(Data to examine Opens)
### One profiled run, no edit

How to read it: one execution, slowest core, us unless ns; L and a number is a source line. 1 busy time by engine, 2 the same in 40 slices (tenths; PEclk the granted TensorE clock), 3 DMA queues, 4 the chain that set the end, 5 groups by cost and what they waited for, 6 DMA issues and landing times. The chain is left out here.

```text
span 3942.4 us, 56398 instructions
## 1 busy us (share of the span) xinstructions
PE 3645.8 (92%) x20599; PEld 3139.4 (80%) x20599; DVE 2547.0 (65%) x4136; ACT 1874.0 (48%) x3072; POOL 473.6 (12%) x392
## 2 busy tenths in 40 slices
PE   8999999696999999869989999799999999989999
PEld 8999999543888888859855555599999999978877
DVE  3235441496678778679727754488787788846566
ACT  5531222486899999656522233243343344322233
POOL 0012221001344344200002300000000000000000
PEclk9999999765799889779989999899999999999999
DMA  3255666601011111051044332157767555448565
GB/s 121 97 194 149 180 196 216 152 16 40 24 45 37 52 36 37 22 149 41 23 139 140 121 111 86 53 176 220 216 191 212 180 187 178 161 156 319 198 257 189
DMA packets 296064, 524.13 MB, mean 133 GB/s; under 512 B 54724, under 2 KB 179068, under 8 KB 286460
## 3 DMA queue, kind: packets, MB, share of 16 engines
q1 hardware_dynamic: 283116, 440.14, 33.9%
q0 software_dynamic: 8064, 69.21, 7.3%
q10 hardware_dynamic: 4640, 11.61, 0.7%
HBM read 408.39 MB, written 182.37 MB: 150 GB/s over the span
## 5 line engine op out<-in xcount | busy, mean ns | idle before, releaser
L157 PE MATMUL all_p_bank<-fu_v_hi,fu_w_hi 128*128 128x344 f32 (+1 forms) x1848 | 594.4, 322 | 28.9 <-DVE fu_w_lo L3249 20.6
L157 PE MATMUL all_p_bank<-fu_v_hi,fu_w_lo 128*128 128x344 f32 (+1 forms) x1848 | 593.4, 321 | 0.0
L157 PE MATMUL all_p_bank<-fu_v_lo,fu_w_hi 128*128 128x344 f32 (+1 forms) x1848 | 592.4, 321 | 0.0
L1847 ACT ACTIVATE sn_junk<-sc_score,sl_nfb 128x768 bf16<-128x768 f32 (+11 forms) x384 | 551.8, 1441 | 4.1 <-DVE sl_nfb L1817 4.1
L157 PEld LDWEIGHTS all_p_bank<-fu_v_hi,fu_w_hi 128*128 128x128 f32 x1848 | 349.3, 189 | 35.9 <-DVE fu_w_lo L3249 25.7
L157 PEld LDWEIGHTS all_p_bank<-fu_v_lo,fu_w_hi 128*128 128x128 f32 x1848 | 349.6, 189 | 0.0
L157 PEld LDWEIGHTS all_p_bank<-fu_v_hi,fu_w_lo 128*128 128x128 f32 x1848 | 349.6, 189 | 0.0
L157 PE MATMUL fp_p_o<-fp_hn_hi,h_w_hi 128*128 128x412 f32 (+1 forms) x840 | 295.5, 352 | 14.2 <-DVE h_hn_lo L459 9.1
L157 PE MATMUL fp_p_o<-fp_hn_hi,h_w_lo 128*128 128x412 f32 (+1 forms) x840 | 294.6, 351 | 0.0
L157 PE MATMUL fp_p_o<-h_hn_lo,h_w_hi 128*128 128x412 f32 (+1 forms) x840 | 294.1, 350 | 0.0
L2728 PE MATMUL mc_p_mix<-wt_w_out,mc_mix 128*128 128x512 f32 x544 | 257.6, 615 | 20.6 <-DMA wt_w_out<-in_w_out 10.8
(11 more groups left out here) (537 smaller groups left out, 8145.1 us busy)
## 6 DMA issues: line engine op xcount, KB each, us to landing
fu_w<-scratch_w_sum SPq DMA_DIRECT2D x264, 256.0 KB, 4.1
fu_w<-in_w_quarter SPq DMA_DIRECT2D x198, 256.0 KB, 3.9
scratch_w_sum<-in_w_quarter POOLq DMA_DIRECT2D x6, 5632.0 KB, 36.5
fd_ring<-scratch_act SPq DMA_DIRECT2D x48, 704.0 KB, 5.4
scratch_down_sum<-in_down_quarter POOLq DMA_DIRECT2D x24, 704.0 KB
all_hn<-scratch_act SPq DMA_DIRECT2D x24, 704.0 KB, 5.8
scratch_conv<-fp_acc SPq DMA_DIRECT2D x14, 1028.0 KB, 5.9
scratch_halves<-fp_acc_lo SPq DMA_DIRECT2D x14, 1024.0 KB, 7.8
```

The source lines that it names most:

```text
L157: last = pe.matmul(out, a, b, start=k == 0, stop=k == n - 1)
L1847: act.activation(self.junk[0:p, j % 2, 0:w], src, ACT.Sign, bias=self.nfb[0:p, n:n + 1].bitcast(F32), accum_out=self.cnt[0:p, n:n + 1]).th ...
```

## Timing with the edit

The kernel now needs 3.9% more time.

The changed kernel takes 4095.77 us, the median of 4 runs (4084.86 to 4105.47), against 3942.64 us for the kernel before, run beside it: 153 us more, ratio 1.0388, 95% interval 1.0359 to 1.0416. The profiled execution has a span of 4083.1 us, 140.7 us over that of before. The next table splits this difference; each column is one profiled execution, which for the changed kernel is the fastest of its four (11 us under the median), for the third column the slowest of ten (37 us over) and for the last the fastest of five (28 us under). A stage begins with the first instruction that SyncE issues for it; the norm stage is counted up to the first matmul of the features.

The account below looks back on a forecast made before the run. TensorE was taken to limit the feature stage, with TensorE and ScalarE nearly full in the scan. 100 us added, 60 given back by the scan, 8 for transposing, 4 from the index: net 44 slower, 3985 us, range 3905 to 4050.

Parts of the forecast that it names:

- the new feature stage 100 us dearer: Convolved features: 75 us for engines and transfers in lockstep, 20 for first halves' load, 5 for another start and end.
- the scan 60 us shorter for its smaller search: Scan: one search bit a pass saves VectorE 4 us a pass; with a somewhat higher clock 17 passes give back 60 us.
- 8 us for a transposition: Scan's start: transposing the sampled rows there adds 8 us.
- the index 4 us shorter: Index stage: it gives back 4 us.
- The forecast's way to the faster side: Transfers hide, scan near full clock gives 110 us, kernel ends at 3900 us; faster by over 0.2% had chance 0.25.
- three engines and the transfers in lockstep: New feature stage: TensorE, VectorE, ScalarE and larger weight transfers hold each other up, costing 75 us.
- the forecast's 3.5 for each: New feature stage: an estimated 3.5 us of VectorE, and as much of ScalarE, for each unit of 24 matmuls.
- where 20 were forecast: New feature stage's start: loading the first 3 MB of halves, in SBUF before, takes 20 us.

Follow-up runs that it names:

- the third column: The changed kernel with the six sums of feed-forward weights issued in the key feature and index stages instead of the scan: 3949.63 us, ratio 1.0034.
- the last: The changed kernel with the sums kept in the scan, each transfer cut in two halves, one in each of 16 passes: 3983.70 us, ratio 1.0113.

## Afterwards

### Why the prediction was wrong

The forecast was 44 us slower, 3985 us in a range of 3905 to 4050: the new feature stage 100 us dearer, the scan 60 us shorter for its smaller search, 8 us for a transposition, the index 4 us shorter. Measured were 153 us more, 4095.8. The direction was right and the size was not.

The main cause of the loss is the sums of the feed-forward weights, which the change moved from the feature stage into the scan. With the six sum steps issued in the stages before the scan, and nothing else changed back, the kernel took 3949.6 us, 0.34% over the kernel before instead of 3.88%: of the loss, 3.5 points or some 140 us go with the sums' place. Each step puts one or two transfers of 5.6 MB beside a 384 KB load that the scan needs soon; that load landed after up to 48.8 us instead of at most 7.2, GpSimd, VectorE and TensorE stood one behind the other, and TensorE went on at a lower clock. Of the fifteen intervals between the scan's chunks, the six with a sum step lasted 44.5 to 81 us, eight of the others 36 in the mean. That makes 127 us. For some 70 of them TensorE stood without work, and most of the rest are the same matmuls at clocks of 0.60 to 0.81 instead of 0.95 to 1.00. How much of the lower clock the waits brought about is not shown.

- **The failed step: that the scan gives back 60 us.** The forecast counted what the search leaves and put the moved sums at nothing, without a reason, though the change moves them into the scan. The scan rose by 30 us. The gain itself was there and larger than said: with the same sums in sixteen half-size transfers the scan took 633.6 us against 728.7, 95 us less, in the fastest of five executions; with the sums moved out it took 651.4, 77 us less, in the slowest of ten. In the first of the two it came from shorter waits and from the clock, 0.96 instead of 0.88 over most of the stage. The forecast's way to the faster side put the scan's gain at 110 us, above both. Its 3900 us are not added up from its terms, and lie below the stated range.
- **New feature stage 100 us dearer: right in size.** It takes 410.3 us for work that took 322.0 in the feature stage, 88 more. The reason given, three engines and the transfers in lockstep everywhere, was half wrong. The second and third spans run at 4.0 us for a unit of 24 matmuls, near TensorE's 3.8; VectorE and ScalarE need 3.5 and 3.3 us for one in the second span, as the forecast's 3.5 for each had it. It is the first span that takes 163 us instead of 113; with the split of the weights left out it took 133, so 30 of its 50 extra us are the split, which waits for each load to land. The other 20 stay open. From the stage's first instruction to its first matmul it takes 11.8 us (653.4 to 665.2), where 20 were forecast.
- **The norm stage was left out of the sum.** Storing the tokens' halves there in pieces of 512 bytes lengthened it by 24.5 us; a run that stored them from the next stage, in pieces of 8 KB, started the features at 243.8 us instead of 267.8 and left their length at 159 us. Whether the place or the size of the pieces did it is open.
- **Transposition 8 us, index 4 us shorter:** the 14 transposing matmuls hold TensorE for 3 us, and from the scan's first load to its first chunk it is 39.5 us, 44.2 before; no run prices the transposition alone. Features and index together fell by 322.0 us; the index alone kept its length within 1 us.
(Data to examine Closes)
• _Exercise description_
Once you find the line with "- the last: The" in the entries above, output it and each line after it up to and including the line with "The forecast was", and nothing else.

• _Exercise solution_
- the last: The changed kernel with the sums kept in the scan, each transfer cut in two halves, one in each of 16 passes: 3983.70 us, ratio 1.0113.

## Afterwards

### Why the prediction was wrong

The forecast was 44 us slower, 3985 us in a range of 3905 to 4050: the new feature stage 100 us dearer, the scan 60 us shorter for its smaller search, 8 us for a transposition, the index 4 us shorter. Measured were 153 us more, 4095.8. The direction was right and the size was not.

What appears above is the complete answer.